- **Exercise directions**: Search the listing below for lines containing the string "arot". Reply with their count only.

- **Information**:
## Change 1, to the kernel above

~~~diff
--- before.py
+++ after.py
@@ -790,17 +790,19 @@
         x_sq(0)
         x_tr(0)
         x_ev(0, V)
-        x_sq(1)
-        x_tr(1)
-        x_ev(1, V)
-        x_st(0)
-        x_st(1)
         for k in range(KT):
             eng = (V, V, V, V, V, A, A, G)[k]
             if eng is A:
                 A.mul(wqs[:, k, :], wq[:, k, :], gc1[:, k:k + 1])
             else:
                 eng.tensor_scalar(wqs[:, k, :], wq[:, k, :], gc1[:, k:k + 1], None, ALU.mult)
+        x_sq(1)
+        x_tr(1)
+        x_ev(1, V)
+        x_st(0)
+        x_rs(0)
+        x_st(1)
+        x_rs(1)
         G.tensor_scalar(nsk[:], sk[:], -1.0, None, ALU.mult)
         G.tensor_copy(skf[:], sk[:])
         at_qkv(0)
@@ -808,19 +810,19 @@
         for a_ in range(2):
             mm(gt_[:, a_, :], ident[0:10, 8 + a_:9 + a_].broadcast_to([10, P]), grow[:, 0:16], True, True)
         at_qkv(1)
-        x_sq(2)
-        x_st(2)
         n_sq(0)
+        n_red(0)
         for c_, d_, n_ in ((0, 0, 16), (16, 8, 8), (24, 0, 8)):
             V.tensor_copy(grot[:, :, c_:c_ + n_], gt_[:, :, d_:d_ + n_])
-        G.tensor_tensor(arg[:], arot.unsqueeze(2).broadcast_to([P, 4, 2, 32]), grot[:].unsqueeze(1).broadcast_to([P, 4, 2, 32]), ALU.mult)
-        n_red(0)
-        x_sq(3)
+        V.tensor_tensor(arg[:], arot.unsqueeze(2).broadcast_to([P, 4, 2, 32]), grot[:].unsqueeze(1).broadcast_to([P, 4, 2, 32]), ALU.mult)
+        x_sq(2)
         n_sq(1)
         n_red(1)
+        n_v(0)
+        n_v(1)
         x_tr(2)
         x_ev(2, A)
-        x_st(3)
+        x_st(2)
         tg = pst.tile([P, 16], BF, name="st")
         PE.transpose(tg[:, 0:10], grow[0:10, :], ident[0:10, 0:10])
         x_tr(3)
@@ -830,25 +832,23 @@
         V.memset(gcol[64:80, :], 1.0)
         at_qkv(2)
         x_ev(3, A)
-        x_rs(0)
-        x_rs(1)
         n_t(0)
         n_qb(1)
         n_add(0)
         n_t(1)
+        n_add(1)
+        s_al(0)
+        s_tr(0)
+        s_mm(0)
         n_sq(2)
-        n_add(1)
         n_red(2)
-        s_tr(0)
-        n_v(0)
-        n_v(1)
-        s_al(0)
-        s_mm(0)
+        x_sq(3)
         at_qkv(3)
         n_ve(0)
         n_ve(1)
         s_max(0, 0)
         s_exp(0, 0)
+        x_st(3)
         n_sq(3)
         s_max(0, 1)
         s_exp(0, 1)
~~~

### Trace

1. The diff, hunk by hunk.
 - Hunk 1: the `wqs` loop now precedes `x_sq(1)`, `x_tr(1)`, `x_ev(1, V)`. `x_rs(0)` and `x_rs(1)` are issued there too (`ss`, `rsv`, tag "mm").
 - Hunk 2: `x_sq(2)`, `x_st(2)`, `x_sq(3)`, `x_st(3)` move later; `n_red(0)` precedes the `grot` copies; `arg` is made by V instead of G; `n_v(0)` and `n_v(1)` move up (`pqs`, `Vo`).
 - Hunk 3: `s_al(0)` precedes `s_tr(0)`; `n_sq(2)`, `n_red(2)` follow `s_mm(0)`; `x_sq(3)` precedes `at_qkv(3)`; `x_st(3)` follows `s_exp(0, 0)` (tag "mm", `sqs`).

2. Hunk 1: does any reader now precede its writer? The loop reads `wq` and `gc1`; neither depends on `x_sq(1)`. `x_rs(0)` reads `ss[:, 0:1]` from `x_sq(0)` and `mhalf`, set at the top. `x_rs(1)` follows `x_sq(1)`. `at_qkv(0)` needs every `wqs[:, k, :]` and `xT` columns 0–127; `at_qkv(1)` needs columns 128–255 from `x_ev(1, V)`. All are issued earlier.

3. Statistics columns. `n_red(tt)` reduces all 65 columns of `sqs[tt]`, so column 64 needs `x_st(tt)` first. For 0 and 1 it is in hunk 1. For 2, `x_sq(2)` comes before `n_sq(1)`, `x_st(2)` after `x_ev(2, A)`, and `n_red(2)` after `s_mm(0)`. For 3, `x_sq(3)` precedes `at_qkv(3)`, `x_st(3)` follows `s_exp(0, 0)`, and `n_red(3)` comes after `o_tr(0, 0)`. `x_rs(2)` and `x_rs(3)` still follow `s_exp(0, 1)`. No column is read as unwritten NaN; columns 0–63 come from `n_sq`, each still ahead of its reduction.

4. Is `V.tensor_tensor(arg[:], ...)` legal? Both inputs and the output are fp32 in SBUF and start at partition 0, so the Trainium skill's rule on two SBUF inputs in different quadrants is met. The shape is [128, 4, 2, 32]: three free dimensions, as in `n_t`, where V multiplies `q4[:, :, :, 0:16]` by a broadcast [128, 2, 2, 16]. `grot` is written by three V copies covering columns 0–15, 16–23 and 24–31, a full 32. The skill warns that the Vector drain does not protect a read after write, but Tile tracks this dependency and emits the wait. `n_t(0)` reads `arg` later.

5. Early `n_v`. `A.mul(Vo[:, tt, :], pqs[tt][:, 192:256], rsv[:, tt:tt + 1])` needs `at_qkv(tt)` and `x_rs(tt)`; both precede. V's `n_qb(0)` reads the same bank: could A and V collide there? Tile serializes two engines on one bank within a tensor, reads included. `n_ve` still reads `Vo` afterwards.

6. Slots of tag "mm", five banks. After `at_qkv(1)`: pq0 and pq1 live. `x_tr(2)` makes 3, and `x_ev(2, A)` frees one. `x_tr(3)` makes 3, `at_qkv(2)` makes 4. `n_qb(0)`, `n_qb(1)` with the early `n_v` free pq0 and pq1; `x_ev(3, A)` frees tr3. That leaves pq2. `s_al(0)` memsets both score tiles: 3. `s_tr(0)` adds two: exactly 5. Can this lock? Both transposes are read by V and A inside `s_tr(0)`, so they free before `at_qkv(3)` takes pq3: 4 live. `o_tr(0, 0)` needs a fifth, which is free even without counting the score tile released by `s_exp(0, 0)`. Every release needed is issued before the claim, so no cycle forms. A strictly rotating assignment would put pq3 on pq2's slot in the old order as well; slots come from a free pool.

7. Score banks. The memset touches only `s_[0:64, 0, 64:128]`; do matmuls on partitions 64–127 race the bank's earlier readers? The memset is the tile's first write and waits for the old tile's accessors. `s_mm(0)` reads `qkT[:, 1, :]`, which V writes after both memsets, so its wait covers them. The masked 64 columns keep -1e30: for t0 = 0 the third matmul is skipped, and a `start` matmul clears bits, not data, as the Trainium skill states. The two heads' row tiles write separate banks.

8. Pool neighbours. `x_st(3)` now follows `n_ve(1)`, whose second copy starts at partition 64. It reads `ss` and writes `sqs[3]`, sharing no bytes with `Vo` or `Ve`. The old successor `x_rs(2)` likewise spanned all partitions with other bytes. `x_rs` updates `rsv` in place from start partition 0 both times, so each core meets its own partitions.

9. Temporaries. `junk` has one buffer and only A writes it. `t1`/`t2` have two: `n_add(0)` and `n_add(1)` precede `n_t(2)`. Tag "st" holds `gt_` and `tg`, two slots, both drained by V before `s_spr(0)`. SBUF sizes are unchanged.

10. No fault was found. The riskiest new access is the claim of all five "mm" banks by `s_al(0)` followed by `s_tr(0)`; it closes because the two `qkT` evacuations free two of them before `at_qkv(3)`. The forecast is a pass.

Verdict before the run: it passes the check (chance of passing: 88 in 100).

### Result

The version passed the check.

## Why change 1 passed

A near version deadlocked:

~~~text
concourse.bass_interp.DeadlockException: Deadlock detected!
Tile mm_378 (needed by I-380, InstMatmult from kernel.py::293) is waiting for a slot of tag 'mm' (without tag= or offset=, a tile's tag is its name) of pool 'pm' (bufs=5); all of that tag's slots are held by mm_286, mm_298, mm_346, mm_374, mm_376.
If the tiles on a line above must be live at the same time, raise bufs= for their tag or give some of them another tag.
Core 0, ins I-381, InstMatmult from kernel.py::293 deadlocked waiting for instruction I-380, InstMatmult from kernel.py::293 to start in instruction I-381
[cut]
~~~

- **Task response**: 2